-------- Source material
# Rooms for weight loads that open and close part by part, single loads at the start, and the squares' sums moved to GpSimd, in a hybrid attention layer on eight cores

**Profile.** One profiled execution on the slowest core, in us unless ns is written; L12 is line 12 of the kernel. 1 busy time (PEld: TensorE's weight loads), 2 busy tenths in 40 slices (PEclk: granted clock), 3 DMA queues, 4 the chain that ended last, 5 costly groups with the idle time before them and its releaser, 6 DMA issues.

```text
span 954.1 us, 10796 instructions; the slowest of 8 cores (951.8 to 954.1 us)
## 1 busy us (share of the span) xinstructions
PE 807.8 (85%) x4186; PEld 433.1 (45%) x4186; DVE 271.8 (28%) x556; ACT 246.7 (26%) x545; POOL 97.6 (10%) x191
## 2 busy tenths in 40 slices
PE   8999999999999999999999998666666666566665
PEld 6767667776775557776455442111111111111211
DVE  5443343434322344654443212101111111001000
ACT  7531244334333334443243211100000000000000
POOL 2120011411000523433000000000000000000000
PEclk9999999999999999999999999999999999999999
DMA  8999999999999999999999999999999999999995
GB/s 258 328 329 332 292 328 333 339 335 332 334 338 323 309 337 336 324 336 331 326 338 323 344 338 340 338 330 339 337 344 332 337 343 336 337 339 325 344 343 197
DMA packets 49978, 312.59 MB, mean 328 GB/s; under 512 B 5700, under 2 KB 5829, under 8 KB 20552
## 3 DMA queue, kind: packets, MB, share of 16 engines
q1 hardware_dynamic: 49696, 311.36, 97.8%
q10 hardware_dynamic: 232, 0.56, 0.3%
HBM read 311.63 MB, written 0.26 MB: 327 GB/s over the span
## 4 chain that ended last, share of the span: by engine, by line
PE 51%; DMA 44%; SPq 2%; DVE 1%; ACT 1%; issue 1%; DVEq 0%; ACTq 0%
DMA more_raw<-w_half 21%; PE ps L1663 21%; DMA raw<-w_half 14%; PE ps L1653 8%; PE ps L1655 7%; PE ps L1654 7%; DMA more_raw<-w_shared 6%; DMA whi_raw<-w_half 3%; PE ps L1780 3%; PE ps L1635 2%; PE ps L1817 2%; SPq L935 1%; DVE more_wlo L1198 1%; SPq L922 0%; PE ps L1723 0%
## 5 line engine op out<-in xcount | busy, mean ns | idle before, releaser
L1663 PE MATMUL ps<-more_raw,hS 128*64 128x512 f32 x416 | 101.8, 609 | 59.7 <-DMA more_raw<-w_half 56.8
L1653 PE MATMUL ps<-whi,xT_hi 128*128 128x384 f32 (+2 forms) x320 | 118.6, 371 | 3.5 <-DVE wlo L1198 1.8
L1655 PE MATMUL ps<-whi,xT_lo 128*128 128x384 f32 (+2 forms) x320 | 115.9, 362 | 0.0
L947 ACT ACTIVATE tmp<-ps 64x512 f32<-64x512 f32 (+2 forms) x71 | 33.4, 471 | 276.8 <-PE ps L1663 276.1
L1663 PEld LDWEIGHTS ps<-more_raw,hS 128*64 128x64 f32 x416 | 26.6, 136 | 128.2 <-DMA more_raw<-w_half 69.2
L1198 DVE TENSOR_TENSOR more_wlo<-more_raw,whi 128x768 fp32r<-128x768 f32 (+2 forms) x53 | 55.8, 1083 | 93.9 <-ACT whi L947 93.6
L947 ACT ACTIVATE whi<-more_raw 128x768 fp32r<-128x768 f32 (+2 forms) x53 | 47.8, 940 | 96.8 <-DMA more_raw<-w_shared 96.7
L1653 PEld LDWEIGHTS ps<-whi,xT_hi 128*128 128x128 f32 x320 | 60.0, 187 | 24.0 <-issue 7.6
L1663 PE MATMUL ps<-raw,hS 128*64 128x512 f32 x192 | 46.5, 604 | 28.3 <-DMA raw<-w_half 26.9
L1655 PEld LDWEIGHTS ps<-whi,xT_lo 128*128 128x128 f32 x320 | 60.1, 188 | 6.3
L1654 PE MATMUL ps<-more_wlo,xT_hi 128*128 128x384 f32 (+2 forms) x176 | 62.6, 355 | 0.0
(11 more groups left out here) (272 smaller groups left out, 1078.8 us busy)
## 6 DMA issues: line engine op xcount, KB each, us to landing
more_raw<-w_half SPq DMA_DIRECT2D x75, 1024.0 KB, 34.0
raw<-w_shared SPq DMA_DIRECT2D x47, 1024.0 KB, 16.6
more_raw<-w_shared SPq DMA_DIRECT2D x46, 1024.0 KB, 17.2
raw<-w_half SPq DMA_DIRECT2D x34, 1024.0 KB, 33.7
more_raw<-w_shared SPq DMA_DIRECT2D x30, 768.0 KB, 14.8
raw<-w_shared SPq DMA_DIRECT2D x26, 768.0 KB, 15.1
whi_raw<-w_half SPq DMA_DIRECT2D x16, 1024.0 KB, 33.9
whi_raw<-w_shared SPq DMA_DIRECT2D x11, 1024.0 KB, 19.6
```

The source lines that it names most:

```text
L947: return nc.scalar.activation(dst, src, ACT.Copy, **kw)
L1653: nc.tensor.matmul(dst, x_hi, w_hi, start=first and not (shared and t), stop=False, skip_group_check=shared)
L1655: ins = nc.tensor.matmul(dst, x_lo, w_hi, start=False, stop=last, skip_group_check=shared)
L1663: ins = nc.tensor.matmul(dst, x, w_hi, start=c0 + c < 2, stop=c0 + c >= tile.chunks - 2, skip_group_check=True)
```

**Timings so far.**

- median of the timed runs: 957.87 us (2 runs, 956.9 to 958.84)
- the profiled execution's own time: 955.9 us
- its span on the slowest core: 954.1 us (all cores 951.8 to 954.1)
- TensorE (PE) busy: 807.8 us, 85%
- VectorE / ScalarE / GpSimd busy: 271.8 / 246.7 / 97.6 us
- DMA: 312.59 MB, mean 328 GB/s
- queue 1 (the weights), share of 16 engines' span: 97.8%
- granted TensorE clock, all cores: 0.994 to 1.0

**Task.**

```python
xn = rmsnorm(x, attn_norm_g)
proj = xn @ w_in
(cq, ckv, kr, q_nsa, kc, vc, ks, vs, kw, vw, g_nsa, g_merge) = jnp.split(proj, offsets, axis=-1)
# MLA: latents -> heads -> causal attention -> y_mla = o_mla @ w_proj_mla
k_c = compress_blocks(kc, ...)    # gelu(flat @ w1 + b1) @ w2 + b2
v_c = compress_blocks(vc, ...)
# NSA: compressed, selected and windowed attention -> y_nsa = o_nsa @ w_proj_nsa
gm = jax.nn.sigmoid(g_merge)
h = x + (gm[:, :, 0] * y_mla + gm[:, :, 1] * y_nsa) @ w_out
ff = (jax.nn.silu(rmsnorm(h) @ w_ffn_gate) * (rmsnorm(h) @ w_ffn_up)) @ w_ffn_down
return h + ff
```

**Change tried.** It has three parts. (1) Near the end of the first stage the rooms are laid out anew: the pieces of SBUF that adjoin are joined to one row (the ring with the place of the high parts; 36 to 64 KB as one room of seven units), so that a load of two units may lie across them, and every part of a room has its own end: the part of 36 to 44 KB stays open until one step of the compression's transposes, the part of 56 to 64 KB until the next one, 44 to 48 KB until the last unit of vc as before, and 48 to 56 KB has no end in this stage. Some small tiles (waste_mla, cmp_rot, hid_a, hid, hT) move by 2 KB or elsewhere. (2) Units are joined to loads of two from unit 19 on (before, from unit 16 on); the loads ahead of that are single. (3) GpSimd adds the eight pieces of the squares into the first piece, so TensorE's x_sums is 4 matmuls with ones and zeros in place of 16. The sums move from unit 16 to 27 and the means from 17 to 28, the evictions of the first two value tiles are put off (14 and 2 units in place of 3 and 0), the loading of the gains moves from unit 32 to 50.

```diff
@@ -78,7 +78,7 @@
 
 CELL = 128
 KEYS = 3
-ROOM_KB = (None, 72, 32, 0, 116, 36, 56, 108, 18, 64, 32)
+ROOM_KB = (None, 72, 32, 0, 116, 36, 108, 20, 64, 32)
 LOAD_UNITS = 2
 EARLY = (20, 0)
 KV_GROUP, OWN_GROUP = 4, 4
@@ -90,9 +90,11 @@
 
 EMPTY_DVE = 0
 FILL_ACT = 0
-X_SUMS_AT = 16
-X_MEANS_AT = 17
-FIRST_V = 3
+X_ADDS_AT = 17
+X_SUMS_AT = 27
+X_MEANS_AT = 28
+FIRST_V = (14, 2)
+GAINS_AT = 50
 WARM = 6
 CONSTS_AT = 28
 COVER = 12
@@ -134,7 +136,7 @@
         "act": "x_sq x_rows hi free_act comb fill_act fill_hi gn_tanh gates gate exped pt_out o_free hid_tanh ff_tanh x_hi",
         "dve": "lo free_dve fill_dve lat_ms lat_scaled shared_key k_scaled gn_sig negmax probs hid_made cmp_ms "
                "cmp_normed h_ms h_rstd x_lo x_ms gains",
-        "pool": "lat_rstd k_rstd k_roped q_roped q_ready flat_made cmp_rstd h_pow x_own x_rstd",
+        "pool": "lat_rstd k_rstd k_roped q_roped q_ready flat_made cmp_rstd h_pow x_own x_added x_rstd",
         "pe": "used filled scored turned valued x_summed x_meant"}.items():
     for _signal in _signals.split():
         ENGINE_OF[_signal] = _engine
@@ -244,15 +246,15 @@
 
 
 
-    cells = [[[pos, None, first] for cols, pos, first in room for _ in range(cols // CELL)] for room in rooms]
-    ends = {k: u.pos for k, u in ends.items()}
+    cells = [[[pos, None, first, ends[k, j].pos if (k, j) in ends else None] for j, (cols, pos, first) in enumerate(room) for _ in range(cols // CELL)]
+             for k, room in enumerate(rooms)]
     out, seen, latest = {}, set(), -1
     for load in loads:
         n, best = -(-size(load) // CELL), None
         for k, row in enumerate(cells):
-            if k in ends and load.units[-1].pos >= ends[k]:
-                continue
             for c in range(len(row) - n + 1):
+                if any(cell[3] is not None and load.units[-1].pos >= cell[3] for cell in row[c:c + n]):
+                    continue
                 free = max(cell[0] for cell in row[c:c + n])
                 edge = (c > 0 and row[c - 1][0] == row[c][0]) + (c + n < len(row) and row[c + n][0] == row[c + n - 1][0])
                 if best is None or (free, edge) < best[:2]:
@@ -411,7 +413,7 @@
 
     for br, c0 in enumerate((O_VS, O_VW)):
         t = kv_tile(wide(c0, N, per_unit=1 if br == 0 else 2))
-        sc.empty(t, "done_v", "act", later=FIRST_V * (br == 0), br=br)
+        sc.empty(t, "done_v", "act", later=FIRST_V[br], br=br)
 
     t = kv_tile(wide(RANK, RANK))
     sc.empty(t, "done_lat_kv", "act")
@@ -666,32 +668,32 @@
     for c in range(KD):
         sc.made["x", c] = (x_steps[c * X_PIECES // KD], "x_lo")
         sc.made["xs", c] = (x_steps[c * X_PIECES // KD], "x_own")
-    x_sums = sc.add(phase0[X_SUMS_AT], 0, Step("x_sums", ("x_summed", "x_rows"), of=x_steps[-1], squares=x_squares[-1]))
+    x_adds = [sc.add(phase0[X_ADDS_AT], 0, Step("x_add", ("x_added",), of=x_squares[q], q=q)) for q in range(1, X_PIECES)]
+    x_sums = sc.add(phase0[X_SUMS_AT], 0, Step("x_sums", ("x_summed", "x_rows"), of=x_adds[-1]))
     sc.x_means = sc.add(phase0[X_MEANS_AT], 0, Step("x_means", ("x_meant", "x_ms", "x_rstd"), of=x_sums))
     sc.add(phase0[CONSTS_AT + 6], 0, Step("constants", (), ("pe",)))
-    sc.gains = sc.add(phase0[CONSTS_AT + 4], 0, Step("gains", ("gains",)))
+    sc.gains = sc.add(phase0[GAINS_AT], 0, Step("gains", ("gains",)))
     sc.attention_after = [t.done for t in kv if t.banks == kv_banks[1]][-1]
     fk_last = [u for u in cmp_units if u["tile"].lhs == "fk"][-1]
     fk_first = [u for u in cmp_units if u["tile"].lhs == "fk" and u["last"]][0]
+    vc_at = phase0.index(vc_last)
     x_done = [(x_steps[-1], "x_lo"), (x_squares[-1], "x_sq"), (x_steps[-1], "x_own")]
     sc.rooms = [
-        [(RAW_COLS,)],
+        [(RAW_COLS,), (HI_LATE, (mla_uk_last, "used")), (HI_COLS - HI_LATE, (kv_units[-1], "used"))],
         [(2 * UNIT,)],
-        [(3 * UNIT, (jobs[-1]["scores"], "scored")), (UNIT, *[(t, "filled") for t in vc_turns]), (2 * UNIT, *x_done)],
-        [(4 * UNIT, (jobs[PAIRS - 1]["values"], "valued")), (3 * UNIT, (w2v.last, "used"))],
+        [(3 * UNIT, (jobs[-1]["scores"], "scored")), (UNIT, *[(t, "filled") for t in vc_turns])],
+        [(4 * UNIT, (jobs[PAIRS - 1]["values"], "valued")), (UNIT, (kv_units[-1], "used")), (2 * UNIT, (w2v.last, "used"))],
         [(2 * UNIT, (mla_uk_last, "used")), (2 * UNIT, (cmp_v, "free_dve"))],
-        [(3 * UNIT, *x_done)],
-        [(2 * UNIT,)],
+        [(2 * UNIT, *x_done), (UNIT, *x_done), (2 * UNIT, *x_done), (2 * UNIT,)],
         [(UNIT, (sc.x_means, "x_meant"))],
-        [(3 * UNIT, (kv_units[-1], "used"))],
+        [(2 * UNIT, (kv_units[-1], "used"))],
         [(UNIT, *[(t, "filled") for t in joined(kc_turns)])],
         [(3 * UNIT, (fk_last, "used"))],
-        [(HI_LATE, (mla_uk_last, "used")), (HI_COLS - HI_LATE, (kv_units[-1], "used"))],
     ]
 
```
----------------
> **Exercise instructions**
Return every line above where "later" appears.

> **Problem solution**
-        sc.empty(t, "done_v", "act", later=FIRST_V * (br == 0), br=br)
+        sc.empty(t, "done_v", "act", later=FIRST_V[br], br=br)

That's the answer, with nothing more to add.